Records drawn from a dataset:
━━━━━━━━━━━━━━━━━━━━━━━━━━━━━━

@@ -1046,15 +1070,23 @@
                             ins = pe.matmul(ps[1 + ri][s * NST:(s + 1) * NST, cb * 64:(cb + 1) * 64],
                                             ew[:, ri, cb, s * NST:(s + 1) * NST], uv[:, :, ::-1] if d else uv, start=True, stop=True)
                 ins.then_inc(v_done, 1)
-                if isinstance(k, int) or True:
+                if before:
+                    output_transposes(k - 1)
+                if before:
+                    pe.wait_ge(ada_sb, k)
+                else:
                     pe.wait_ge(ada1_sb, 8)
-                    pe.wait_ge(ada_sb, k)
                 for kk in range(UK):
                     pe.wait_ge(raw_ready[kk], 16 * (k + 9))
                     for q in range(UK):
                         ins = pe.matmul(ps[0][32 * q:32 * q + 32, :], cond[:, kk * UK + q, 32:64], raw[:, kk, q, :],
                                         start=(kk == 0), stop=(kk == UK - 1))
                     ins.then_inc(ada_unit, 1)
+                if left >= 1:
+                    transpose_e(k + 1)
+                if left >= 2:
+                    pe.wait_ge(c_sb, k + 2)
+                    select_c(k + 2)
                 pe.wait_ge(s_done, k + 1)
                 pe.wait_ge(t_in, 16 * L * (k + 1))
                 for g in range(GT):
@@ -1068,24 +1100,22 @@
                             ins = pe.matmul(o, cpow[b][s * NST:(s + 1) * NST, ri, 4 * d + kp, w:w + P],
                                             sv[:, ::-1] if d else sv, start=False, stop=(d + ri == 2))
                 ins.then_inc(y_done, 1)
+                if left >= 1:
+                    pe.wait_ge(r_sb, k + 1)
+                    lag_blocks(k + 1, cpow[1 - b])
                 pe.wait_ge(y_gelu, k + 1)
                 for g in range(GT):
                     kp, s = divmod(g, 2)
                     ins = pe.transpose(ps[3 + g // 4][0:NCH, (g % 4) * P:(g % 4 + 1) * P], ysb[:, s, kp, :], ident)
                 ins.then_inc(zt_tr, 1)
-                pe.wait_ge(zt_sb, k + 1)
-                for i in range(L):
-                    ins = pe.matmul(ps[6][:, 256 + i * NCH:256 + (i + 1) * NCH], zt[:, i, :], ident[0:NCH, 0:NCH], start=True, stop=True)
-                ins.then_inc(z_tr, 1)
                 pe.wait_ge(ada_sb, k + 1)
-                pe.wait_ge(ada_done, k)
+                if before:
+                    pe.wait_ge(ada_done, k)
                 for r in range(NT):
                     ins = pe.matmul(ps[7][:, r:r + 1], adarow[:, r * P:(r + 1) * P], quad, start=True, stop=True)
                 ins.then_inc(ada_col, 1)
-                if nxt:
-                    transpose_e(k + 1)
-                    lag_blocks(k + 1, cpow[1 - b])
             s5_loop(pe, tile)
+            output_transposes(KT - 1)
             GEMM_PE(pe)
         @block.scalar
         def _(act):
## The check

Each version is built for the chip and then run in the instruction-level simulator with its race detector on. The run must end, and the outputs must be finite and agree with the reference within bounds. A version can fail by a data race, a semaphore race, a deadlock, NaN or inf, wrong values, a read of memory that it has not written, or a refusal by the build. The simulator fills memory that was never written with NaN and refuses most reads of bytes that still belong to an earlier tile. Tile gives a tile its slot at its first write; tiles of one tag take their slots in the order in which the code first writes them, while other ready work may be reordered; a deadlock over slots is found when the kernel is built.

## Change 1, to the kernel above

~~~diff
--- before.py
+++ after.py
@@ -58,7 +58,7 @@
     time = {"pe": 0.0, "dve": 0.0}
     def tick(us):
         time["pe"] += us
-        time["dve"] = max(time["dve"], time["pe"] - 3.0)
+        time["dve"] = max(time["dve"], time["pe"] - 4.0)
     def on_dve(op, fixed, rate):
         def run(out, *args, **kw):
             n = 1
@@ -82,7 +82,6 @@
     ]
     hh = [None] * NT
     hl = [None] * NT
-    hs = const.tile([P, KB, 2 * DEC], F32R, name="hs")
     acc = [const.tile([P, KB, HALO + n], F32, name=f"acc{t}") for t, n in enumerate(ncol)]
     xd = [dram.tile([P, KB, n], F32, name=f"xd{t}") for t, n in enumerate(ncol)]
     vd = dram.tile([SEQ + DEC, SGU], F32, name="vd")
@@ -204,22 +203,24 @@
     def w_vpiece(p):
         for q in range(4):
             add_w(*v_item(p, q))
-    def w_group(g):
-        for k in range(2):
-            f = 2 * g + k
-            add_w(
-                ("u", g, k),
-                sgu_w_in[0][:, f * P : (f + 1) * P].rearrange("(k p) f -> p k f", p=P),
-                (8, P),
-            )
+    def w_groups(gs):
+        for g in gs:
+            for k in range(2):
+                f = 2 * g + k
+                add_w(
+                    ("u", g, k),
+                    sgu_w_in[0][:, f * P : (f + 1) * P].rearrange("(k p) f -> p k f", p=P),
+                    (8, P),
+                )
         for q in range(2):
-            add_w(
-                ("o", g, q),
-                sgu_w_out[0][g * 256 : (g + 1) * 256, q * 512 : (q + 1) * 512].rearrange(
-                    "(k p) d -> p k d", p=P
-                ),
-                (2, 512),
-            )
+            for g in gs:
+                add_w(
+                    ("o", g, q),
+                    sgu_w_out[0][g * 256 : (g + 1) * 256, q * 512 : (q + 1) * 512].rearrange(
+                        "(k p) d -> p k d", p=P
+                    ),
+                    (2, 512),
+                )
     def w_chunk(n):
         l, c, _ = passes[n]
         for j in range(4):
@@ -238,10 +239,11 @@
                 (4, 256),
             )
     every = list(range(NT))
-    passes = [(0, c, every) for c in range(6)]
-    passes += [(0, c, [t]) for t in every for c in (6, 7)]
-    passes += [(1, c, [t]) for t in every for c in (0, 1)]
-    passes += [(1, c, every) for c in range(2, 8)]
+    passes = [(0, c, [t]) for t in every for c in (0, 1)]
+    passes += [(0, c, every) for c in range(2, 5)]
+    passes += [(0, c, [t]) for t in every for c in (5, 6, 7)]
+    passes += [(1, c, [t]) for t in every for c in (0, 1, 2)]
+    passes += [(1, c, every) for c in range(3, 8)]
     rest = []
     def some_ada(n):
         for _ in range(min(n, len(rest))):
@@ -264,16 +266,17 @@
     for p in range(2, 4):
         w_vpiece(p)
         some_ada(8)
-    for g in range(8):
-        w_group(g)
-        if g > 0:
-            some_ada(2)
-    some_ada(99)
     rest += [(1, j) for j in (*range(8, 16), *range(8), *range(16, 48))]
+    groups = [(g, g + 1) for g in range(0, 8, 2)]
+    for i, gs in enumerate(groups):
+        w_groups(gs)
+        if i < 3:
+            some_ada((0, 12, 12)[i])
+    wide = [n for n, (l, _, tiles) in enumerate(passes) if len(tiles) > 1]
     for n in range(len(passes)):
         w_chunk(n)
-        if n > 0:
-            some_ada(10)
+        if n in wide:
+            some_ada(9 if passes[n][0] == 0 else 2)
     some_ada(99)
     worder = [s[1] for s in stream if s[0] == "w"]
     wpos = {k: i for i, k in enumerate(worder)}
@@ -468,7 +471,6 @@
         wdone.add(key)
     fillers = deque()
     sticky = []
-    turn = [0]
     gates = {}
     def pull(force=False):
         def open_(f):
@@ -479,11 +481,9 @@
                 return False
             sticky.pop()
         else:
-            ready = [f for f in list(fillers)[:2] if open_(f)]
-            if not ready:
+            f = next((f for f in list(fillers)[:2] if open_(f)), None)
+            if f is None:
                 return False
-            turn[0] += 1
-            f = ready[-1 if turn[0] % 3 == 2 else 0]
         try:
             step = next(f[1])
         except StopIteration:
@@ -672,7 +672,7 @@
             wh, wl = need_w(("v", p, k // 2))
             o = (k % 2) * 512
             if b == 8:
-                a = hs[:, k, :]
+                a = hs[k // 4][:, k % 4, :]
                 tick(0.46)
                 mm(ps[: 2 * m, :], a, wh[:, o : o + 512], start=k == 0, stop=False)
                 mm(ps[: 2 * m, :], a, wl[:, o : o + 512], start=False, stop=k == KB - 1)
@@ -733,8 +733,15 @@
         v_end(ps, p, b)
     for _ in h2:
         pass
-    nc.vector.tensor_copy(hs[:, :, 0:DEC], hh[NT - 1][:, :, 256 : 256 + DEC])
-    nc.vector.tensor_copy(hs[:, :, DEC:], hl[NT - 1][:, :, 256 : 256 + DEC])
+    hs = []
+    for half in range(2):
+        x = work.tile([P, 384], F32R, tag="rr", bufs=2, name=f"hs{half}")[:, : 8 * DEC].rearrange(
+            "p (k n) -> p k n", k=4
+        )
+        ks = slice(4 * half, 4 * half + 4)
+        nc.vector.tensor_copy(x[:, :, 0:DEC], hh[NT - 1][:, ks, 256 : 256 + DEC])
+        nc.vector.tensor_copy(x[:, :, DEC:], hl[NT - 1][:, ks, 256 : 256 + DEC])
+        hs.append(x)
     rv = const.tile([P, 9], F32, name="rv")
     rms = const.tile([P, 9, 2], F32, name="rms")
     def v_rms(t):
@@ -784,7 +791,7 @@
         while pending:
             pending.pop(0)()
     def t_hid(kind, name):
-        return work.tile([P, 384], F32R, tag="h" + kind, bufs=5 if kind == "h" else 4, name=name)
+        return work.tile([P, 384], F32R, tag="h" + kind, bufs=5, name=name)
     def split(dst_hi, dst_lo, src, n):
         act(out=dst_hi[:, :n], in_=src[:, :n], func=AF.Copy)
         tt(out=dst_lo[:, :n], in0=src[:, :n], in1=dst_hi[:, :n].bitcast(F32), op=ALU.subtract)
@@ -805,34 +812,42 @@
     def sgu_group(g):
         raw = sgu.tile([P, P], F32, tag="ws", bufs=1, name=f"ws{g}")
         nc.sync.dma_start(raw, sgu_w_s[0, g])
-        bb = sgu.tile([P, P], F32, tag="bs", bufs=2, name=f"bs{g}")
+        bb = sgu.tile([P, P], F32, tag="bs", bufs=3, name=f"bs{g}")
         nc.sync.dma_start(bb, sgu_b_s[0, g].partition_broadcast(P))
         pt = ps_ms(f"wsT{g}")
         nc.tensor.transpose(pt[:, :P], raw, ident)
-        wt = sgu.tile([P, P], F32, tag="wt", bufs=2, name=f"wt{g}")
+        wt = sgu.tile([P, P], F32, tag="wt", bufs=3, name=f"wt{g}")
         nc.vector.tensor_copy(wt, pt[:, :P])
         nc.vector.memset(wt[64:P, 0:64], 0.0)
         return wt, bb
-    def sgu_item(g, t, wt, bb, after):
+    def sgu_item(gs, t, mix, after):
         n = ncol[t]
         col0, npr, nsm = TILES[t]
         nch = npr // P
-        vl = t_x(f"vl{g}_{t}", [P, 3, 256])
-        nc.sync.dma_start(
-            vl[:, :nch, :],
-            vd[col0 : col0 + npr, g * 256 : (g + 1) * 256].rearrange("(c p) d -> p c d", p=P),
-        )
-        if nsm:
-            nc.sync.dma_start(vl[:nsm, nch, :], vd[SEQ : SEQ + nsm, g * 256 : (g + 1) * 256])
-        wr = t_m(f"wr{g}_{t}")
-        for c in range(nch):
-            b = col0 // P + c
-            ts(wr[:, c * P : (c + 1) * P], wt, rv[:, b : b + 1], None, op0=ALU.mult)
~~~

━━━━━━━━━━━━━━━━━━━━━━━━━━━━━━

> _Exercise goal_
Nothing should be returned except the lines from the first line of the data above through the line with "pe.wait_ge(ada1_sb, 8)", each one exact.

> _Answer box_
@@ -1046,15 +1070,23 @@
                             ins = pe.matmul(ps[1 + ri][s * NST:(s + 1) * NST, cb * 64:(cb + 1) * 64],
                                             ew[:, ri, cb, s * NST:(s + 1) * NST], uv[:, :, ::-1] if d else uv, start=True, stop=True)
                 ins.then_inc(v_done, 1)
-                if isinstance(k, int) or True:
+                if before:
+                    output_transposes(k - 1)
+                if before:
+                    pe.wait_ge(ada_sb, k)
+                else:
                     pe.wait_ge(ada1_sb, 8)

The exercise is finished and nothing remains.